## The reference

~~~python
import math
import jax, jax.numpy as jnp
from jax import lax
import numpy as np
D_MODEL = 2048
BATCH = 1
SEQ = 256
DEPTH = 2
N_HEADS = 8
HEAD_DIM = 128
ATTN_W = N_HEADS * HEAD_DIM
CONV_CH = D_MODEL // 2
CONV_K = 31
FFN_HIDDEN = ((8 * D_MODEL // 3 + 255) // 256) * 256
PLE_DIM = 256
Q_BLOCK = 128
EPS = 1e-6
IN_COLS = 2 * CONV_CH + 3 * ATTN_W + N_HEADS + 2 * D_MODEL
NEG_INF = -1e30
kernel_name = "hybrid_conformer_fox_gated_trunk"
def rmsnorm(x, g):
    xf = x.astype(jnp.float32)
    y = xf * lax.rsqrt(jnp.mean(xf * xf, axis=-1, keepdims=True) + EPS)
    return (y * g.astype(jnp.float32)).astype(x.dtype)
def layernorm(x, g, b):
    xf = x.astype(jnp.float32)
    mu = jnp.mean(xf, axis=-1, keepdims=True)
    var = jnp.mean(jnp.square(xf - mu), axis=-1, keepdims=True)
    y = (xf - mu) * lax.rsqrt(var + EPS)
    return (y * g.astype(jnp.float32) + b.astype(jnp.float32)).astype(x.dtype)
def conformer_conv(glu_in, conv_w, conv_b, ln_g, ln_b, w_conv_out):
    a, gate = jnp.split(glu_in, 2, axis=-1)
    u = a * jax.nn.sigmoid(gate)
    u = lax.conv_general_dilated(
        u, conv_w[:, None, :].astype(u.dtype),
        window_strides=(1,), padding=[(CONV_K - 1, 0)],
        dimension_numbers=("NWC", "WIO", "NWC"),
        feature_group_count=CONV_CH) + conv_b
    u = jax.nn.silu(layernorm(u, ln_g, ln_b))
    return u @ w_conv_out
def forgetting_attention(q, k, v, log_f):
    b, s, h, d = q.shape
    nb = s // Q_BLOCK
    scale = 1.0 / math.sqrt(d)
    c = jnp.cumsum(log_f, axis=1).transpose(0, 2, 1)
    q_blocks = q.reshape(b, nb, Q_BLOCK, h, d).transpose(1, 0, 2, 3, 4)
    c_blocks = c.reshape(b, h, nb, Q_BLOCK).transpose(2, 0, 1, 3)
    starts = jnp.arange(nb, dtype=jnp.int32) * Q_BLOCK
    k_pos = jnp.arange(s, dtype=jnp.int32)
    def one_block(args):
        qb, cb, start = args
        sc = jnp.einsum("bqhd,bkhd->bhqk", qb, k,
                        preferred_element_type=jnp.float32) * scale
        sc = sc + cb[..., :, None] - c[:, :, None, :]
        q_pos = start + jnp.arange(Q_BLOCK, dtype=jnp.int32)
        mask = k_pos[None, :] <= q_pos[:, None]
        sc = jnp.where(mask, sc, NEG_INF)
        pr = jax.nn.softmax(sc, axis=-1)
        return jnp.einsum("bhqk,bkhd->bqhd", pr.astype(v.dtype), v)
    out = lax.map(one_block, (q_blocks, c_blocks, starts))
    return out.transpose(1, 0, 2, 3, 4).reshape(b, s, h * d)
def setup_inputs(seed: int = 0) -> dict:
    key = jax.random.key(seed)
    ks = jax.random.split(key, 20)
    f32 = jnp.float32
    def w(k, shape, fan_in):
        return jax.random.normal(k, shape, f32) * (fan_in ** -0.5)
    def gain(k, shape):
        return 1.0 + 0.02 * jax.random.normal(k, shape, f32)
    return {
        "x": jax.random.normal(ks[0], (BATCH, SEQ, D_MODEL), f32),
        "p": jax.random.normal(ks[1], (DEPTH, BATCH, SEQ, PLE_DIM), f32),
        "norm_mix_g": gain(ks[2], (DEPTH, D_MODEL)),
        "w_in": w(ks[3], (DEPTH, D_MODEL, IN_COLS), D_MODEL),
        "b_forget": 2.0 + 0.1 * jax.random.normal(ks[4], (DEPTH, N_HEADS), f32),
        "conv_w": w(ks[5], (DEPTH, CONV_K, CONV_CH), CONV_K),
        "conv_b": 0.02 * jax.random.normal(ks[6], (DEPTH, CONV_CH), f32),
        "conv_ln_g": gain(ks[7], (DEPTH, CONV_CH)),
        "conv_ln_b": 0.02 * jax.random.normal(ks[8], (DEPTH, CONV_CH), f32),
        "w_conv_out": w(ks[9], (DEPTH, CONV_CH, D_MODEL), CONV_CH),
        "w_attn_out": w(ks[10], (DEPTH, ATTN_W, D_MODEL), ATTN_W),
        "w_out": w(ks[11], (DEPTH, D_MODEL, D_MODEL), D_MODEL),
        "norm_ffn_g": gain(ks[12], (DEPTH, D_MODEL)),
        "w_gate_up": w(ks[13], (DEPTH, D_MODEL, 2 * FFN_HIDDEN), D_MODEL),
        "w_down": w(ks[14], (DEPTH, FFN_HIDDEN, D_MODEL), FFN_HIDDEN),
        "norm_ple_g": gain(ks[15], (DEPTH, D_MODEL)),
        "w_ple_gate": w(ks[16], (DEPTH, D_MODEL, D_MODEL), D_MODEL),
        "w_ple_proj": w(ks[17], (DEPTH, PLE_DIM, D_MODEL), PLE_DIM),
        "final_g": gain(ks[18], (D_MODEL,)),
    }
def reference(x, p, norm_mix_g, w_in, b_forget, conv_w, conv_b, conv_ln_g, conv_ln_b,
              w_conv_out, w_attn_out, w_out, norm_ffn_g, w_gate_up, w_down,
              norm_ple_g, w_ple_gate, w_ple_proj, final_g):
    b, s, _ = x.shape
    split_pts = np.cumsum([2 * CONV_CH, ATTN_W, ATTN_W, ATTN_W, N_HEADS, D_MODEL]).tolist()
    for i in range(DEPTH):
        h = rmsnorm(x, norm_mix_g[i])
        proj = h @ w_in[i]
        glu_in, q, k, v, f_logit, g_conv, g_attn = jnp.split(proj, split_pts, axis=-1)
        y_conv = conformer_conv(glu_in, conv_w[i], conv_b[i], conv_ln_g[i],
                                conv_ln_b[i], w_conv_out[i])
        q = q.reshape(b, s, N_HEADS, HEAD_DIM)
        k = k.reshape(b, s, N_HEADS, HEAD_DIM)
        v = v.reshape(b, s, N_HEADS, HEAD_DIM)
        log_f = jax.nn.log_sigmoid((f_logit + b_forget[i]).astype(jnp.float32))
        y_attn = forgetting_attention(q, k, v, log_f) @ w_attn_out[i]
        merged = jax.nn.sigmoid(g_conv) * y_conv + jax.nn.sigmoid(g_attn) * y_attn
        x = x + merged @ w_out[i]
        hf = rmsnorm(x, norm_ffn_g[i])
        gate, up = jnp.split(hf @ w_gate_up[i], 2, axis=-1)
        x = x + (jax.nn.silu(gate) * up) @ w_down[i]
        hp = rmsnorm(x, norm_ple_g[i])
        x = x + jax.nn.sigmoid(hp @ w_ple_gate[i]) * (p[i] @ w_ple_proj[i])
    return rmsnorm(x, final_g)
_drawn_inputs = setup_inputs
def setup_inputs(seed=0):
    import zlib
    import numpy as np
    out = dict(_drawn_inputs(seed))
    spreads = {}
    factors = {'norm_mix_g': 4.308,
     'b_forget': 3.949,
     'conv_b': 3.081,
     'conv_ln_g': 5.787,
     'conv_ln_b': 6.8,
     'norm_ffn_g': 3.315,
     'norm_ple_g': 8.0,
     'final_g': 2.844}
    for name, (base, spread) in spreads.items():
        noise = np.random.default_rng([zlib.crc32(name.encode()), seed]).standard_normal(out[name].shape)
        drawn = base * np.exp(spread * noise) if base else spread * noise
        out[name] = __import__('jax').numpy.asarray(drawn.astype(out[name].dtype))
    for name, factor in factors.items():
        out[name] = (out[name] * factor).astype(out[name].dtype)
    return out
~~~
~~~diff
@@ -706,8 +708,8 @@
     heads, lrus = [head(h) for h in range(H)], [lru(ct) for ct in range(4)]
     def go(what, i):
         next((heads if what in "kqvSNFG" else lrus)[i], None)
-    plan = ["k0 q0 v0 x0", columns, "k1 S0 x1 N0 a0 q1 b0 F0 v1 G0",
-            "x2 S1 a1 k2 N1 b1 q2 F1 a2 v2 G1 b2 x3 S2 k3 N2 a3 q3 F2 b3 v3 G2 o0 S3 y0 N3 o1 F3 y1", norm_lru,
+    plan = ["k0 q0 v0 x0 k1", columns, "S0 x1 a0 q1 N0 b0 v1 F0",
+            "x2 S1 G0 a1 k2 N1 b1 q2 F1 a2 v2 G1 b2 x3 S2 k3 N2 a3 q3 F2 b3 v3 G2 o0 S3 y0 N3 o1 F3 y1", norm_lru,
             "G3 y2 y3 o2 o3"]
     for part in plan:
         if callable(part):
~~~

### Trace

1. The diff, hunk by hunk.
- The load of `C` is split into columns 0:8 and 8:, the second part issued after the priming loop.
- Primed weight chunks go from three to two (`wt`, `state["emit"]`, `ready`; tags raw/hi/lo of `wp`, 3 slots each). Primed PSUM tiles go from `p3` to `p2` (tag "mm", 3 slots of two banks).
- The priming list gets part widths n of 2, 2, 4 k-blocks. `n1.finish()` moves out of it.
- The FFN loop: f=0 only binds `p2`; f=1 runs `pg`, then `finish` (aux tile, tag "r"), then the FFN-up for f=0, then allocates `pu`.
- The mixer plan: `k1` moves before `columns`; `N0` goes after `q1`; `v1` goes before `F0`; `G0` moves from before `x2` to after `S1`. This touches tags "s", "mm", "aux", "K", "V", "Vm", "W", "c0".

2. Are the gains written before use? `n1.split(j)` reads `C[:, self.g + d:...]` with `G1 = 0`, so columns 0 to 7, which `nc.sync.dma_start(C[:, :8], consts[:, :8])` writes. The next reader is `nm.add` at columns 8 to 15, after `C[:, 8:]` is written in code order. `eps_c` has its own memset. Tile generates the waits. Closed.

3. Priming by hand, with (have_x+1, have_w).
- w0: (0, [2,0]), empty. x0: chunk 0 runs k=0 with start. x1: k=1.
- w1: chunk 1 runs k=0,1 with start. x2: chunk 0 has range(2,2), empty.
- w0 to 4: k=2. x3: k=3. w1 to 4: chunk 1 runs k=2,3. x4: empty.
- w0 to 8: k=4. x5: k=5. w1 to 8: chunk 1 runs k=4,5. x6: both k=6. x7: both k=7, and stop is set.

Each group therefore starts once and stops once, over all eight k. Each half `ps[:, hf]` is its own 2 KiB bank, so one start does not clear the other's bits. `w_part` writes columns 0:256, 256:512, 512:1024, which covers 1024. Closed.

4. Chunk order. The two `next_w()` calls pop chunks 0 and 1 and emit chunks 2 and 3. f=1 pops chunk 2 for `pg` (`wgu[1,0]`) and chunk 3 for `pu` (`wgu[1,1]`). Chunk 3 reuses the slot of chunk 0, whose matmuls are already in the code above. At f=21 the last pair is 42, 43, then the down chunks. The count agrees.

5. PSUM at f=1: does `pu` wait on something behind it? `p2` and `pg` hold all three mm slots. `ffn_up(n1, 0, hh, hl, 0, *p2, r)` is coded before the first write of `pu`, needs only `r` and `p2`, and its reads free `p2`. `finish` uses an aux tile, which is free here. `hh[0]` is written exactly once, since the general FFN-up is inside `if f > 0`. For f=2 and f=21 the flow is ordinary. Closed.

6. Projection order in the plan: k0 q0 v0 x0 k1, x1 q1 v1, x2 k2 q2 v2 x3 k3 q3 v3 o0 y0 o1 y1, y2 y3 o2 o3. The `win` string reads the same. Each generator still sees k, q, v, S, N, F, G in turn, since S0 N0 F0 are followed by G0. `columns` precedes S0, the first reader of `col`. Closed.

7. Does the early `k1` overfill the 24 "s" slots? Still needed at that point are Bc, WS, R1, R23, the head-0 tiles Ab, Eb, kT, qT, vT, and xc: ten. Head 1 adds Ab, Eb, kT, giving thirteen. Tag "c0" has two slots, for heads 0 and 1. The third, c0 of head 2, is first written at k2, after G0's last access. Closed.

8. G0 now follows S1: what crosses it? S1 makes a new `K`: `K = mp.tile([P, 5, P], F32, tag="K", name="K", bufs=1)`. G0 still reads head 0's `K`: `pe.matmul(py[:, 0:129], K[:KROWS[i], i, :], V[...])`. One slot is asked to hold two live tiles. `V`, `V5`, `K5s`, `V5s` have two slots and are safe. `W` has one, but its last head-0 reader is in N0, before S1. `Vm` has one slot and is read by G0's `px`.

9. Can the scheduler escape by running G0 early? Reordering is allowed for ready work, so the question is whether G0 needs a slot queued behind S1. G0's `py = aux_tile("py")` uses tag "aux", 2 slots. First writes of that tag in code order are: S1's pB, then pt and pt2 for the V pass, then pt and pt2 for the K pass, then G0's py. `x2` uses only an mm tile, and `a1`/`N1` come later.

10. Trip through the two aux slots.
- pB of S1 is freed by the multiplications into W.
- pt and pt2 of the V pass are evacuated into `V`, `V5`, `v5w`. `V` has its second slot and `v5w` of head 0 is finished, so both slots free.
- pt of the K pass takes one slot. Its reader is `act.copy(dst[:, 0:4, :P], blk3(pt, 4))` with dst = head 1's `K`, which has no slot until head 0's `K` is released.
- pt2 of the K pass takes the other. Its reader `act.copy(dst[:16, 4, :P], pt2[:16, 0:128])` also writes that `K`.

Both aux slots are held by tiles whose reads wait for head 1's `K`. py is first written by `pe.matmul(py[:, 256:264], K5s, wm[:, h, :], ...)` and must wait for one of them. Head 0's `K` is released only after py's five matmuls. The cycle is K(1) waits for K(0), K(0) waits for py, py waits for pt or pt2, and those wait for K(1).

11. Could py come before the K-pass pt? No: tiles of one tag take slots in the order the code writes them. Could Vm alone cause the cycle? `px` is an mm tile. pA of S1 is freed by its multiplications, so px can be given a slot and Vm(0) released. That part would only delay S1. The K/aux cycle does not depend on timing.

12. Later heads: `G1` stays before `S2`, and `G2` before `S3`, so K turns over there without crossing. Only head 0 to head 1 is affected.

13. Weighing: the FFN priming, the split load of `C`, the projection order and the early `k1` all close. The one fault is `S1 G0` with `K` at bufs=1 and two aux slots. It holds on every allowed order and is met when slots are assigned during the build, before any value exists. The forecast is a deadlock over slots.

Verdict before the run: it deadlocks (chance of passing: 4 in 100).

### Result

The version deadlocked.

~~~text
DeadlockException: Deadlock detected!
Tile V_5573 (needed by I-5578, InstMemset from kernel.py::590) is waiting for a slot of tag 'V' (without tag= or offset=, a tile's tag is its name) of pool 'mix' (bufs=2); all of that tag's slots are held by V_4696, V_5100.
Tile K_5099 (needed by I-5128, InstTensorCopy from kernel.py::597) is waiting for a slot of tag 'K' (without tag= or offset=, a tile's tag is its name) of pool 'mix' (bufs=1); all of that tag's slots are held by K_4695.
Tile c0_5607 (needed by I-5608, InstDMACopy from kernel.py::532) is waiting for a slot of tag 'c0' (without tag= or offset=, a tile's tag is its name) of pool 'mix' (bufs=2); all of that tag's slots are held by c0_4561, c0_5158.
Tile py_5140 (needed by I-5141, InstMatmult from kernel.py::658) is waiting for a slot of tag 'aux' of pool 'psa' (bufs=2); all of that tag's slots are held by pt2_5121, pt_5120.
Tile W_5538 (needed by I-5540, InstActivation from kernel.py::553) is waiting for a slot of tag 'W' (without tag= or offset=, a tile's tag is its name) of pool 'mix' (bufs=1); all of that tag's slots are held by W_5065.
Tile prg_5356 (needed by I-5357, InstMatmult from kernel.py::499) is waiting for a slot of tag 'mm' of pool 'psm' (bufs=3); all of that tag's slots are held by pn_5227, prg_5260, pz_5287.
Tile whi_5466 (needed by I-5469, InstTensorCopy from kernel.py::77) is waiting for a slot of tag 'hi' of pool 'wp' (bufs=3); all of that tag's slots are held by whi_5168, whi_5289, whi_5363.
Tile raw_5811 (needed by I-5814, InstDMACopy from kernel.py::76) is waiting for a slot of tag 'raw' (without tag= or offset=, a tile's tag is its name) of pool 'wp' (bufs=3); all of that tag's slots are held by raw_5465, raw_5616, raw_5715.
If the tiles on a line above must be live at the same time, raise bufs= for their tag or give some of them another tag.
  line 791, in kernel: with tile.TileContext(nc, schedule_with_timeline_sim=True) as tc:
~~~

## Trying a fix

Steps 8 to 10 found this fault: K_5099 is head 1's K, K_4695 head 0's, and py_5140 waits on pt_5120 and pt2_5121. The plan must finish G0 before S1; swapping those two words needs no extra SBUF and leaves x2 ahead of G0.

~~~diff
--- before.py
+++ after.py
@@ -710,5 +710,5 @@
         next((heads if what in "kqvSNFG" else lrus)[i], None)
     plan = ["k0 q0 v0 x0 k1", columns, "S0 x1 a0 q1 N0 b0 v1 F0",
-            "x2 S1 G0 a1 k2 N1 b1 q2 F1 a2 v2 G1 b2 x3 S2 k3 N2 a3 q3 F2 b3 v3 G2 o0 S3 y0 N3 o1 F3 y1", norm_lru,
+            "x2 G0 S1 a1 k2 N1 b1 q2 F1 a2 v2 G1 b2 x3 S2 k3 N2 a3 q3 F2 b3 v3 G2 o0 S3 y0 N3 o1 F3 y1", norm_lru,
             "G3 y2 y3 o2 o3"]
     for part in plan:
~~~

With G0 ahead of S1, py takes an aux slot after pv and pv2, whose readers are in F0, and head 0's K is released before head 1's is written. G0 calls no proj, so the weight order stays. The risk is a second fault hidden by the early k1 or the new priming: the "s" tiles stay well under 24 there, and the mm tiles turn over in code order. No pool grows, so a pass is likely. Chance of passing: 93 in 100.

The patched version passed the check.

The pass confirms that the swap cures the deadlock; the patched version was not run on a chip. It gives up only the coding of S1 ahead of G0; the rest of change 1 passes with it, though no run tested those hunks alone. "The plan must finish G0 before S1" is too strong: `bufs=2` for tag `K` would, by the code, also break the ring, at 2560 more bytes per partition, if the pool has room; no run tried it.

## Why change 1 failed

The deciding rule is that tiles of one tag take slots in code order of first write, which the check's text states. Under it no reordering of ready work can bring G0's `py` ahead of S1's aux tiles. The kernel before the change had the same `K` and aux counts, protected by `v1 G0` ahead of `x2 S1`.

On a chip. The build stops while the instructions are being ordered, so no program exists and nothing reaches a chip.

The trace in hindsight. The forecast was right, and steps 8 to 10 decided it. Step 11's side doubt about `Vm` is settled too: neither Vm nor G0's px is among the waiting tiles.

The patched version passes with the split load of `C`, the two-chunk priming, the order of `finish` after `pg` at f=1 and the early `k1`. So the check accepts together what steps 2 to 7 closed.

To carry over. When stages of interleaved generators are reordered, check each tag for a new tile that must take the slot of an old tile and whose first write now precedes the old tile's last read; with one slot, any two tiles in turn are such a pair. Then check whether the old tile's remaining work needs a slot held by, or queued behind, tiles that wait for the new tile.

Task objective: From the material above, set down exactly the lines starting at the one with "11. Could py" and ending at the one with "1 is affected.", end lines included.

Solution:
11. Could py come before the K-pass pt? No: tiles of one tag take slots in the order the code writes them. Could Vm alone cause the cycle? `px` is an mm tile. pA of S1 is freed by its multiplications, so px can be given a slot and Vm(0) released. That part would only delay S1. The K/aux cycle does not depend on timing.

12. Later heads: `G1` stays before `S2`, and `G2` before `S3`, so K turns over there without crossing. Only head 0 to head 1 is affected.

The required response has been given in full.